Copy the listing exactly. Omit nothing.

Data extract
★ ★ ★
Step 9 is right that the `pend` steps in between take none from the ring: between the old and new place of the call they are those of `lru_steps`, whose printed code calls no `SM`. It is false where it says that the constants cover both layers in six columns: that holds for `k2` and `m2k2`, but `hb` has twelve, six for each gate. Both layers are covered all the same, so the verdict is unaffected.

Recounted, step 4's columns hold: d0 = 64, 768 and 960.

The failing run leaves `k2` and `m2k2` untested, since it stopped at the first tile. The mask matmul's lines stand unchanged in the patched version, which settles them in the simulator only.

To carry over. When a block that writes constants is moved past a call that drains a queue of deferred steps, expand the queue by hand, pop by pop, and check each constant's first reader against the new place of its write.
★ ★ ★
Task result
Step 9 is right that the `pend` steps in between take none from the ring: between the old and new place of the call they are those of `lru_steps`, whose printed code calls no `SM`. It is false where it says that the constants cover both layers in six columns: that holds for `k2` and `m2k2`, but `hb` has twelve, six for each gate. Both layers are covered all the same, so the verdict is unaffected.

Recounted, step 4's columns hold: d0 = 64, 768 and 960.

The failing run leaves `k2` and `m2k2` untested, since it stopped at the first tile. The mask matmul's lines stand unchanged in the patched version, which settles them in the simulator only.

To carry over. When a block that writes constants is moved past a call that drains a queue of deferred steps, expand the queue by hand, pop by pop, and check each constant's first reader against the new place of its write.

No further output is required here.